[YOUR ASSIGNMENT]
Looking at the records below, count how many lines contain the string "start". Give that number alone.

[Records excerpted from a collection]

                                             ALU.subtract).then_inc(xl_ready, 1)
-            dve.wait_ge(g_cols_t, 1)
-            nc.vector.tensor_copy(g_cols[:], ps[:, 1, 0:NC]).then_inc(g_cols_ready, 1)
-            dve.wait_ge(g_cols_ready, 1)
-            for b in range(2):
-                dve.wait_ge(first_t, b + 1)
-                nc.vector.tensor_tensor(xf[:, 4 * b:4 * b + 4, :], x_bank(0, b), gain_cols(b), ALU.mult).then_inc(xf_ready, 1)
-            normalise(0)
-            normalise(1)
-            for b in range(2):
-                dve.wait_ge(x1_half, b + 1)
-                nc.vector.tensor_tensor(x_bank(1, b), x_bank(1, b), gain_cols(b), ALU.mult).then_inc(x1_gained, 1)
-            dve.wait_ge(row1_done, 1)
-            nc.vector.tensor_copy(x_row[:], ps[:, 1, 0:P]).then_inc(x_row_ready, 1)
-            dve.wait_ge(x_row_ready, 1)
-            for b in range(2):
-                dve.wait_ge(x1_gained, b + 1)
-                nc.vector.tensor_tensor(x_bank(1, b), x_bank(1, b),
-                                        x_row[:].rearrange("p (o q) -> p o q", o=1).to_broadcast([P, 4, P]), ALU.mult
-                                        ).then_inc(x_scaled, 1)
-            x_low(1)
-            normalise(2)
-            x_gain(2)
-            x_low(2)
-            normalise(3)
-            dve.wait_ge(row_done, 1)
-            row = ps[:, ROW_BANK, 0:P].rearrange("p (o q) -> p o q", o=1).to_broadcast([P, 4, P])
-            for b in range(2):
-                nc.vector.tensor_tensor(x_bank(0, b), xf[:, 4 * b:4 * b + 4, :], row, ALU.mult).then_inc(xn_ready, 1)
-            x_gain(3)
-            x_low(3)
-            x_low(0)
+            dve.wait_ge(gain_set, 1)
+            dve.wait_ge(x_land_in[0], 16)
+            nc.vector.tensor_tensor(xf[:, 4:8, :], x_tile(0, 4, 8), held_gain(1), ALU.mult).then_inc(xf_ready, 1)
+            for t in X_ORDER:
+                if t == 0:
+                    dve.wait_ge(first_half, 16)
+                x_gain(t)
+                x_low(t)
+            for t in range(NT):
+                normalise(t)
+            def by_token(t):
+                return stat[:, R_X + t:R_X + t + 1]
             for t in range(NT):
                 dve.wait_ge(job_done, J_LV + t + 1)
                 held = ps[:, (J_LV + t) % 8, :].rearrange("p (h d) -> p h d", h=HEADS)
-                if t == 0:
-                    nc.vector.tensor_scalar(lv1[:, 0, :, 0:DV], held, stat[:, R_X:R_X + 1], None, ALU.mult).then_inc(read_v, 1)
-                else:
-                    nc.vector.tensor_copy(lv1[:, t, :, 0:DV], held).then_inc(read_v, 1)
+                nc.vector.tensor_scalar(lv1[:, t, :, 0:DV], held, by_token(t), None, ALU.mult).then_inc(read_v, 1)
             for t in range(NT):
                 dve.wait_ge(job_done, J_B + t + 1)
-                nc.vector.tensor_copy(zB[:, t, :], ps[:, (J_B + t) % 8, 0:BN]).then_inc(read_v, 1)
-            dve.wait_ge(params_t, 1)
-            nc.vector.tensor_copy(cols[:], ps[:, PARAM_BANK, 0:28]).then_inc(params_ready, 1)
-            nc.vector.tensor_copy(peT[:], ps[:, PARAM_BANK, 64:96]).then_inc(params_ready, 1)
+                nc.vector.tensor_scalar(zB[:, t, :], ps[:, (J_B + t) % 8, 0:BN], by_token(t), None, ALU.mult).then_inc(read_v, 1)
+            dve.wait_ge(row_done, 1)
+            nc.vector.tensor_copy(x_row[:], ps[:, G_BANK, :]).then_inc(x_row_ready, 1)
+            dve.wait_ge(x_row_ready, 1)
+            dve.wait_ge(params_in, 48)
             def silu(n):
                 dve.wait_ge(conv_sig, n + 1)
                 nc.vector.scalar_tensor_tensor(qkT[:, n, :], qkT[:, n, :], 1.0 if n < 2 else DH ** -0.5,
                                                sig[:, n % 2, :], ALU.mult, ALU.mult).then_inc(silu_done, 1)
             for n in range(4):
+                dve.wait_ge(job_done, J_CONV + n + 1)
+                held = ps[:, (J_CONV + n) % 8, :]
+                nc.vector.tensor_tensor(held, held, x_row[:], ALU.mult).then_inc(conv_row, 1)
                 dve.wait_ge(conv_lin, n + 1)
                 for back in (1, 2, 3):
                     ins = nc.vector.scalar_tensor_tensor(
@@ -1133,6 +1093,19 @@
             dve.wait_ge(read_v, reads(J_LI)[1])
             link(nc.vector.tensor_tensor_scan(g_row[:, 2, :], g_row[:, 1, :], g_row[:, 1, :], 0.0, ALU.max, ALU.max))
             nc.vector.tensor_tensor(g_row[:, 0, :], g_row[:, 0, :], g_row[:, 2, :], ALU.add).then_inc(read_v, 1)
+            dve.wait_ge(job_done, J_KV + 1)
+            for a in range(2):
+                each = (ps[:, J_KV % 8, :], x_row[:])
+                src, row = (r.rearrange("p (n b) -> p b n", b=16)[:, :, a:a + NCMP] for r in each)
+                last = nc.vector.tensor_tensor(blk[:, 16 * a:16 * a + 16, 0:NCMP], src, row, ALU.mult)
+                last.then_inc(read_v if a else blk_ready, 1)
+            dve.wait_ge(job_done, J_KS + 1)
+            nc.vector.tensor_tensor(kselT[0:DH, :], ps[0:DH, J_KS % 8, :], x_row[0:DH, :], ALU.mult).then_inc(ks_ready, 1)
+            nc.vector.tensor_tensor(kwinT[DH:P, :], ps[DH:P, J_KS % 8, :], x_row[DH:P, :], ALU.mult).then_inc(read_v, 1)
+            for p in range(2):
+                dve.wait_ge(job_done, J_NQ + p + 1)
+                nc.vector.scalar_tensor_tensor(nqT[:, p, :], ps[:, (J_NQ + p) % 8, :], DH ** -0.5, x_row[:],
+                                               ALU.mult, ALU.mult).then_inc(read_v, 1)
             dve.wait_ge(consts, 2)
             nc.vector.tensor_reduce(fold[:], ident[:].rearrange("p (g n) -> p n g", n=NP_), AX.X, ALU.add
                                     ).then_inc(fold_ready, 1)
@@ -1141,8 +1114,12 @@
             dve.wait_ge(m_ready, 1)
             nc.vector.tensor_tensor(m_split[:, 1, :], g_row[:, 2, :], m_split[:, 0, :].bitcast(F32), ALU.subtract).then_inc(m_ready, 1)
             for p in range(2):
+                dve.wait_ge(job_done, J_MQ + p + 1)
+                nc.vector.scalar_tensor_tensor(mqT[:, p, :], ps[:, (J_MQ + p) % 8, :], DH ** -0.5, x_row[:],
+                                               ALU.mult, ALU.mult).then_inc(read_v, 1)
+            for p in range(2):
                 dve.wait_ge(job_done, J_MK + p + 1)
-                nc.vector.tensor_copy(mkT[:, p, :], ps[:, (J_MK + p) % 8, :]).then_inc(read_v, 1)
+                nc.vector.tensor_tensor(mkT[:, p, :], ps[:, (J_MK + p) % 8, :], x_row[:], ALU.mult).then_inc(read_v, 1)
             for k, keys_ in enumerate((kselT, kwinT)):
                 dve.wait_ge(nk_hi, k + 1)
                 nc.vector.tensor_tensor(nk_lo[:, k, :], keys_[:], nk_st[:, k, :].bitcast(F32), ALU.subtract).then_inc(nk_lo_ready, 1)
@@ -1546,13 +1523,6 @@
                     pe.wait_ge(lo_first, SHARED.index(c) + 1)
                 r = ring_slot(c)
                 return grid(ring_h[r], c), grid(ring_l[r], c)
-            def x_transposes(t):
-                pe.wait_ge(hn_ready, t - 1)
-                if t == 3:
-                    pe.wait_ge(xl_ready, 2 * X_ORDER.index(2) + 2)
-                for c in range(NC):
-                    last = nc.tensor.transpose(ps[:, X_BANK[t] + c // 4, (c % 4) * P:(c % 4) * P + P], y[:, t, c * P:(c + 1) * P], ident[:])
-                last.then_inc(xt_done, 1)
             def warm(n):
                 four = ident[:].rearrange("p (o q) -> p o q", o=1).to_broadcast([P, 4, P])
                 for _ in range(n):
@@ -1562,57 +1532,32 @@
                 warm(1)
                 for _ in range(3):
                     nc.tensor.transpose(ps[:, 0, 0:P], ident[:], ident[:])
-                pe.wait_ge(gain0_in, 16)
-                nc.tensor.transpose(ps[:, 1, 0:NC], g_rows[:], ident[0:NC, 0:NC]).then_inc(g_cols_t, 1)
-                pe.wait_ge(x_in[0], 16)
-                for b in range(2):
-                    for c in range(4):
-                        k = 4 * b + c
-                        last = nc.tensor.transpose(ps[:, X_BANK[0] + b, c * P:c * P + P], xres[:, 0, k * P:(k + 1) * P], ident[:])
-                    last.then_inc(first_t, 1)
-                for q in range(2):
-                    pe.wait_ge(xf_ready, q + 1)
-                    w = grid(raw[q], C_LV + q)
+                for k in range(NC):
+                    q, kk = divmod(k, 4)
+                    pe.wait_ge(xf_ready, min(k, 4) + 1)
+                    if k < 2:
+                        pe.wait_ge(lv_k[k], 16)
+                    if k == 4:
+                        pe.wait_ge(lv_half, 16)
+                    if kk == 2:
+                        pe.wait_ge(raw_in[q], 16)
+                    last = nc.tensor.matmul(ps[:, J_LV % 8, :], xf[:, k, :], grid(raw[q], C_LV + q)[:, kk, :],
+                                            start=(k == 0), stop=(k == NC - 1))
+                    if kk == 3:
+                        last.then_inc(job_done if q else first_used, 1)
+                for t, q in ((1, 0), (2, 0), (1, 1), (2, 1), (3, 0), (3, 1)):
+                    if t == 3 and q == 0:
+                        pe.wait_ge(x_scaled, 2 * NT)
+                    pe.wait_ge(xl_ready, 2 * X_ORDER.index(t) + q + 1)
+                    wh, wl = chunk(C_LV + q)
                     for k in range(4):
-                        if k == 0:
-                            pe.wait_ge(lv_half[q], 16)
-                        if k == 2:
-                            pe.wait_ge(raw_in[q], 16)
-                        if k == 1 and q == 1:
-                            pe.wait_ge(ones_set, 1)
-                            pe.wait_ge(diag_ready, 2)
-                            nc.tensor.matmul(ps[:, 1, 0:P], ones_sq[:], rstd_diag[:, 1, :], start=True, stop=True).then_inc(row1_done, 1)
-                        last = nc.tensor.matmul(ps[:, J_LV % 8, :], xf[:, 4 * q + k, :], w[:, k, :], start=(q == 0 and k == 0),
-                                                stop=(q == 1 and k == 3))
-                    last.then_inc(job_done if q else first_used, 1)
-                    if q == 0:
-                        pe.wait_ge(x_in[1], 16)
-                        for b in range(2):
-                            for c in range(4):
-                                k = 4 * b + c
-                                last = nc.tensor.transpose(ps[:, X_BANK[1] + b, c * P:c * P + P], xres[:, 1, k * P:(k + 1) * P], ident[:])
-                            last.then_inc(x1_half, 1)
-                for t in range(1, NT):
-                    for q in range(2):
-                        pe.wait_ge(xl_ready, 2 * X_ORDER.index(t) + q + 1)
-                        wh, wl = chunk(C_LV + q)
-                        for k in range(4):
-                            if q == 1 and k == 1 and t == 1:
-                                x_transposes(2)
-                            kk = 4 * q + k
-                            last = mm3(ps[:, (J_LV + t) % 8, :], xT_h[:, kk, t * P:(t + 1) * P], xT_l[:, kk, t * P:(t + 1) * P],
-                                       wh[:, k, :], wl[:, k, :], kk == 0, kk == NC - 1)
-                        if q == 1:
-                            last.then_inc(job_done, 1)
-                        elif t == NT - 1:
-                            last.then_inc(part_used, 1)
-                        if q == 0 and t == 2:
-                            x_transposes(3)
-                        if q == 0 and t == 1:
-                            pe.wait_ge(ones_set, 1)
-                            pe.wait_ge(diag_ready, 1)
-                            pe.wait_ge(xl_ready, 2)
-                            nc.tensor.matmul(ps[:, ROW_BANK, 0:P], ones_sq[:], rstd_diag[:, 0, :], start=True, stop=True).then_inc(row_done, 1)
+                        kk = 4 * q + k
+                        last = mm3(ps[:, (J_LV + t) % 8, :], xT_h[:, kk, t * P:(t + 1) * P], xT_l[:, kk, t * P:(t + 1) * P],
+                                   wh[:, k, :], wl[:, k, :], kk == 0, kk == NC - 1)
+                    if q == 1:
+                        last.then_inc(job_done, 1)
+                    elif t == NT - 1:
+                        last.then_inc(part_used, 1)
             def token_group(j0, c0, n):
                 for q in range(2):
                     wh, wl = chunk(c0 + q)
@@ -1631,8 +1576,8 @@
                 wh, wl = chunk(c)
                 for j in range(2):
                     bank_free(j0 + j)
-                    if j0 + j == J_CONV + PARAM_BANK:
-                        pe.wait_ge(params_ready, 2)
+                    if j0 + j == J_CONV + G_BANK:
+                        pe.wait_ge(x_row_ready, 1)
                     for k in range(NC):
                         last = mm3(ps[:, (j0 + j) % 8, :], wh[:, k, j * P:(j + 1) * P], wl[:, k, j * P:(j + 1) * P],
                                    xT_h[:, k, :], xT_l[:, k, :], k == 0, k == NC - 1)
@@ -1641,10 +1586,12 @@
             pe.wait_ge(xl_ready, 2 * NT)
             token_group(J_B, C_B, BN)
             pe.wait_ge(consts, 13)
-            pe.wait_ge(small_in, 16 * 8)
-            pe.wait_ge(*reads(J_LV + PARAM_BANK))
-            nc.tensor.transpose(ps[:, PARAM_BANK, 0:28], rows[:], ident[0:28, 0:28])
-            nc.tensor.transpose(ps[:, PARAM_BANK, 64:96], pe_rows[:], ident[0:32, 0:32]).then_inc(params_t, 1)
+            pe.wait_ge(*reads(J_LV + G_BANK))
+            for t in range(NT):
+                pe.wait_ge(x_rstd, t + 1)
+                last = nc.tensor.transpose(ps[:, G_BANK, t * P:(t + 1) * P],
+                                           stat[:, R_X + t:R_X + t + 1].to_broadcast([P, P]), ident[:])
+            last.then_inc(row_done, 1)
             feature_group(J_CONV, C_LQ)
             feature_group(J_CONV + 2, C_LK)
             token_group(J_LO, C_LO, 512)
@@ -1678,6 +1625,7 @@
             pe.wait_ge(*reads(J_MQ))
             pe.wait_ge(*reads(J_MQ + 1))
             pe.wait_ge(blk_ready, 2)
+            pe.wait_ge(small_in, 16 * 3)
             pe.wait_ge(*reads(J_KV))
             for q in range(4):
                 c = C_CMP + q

[WRITTEN RESPONSE]
4